What to produce: Going through the entries below, tally the lines that hold the word "gave" and state the result alone.

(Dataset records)
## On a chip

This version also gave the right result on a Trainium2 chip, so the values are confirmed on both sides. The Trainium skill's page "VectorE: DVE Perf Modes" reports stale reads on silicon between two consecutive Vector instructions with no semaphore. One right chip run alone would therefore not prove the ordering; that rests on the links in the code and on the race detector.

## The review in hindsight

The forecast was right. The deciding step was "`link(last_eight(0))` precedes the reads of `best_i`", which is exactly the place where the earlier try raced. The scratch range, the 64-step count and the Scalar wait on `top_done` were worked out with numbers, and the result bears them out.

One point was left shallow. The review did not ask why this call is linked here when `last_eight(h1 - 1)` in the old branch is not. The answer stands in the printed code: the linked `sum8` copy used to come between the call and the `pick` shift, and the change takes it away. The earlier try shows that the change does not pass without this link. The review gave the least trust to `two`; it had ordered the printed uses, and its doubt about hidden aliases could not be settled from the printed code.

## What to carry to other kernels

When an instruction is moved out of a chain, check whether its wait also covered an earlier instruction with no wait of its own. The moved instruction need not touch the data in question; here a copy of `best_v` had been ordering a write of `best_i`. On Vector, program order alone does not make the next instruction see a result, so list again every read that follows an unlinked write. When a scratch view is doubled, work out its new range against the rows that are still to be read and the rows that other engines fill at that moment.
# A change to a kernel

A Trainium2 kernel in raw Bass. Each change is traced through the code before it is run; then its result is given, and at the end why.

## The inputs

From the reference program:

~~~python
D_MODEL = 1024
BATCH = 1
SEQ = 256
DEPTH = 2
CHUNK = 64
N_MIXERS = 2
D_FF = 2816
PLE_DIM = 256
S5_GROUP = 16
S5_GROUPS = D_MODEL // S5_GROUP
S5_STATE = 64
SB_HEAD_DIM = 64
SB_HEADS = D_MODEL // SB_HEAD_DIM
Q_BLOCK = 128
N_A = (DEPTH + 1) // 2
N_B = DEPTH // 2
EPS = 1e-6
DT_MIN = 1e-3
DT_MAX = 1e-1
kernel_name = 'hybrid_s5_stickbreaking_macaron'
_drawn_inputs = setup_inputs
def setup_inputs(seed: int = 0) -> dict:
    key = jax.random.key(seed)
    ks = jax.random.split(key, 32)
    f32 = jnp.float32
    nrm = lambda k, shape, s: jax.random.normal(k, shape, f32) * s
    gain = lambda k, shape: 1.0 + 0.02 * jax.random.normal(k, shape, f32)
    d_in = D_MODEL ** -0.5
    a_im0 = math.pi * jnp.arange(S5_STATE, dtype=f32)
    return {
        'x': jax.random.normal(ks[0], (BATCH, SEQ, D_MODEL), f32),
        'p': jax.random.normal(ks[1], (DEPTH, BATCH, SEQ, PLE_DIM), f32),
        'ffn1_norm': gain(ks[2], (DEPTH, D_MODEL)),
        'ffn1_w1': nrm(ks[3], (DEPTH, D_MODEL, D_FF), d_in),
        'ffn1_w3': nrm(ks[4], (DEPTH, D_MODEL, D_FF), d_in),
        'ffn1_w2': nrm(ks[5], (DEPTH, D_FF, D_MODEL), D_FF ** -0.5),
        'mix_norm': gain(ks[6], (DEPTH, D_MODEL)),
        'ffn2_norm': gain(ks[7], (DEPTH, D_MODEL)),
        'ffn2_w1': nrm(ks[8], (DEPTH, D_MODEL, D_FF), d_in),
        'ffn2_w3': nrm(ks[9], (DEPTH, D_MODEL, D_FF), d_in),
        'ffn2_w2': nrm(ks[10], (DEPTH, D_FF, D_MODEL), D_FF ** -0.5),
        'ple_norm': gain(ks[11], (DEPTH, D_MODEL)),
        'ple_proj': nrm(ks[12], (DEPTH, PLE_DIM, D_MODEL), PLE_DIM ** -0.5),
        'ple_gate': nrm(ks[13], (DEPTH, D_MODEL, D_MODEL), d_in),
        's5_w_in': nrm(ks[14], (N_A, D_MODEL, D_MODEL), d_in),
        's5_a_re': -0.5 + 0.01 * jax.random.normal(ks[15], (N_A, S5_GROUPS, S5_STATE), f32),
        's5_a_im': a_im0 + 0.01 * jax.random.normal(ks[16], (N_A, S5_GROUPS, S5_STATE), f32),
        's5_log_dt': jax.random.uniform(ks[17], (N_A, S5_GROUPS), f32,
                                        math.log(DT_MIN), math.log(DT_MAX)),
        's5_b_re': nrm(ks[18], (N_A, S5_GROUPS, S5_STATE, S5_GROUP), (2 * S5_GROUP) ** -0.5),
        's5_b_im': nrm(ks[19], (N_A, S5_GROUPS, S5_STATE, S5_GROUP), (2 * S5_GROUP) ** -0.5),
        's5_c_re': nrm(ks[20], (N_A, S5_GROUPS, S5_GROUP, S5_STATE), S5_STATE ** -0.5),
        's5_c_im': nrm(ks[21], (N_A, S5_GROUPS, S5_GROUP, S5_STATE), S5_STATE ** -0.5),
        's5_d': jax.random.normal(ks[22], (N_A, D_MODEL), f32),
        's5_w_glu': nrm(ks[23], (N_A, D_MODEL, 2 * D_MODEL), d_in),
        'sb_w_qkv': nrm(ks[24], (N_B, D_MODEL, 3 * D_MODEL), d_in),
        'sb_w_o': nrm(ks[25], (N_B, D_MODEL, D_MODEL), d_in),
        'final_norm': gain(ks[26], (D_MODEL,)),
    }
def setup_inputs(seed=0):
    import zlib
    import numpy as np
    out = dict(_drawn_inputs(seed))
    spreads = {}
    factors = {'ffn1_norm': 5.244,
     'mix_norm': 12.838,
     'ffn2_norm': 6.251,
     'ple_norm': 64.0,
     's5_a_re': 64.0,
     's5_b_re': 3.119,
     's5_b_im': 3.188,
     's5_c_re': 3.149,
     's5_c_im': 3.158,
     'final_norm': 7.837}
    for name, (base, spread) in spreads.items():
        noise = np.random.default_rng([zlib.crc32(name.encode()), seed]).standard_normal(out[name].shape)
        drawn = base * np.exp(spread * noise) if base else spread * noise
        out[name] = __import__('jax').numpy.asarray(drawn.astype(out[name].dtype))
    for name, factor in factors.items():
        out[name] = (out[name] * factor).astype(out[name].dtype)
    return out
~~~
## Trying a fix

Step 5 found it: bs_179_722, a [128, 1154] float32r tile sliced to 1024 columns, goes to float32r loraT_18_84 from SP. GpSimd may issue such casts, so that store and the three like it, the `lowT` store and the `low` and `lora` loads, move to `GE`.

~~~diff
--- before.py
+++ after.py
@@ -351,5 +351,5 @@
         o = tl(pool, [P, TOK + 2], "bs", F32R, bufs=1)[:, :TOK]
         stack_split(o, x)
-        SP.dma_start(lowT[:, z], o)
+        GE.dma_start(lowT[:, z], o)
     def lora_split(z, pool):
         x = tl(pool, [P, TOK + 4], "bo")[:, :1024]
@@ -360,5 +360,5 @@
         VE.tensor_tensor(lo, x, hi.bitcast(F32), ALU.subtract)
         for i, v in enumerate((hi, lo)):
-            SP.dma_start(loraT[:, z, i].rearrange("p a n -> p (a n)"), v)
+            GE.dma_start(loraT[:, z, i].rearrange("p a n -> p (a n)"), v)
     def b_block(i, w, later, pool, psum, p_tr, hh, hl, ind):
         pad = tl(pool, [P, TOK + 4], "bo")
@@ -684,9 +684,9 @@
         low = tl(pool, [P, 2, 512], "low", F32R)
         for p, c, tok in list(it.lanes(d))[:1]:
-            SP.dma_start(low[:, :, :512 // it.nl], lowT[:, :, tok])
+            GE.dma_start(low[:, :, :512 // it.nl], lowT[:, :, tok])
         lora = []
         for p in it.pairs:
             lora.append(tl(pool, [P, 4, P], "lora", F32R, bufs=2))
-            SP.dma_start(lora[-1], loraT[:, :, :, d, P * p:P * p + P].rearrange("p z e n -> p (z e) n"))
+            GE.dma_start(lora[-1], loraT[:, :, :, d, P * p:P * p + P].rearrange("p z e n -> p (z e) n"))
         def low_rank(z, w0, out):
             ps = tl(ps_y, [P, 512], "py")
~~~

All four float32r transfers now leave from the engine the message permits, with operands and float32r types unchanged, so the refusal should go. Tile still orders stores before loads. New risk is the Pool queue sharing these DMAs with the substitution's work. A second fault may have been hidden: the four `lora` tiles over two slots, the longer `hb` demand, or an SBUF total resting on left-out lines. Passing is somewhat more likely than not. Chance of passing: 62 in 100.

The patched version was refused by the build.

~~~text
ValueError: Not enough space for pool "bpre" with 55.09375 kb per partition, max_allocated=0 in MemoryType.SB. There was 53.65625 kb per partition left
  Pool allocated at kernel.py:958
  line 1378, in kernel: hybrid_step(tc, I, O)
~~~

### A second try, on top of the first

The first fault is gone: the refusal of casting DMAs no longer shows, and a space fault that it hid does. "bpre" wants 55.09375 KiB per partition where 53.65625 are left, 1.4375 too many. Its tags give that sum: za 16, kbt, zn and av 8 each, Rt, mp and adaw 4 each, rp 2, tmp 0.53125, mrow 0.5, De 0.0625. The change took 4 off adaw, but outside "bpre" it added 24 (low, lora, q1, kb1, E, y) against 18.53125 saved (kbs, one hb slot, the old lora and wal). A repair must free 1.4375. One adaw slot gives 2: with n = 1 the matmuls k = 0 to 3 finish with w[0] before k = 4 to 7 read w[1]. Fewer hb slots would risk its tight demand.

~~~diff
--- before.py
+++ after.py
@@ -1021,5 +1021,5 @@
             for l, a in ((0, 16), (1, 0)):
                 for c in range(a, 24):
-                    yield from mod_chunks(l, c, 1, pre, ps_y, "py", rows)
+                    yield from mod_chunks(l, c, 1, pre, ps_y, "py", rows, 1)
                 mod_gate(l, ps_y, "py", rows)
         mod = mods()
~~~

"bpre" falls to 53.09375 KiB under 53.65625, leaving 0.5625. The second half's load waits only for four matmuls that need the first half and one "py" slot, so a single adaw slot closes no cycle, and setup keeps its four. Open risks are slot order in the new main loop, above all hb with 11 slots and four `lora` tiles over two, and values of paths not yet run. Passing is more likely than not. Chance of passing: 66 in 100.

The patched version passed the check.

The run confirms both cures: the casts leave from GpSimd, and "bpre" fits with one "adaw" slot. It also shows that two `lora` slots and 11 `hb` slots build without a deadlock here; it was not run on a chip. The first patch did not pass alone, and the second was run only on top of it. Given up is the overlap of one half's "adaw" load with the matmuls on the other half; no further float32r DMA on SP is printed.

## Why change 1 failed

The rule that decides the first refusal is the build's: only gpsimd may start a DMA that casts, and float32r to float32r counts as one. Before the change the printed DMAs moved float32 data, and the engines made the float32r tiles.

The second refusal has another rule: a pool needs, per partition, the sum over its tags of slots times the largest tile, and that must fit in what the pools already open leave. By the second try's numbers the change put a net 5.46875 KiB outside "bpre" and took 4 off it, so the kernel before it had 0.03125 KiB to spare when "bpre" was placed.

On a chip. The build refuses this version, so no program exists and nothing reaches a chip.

Your response: 2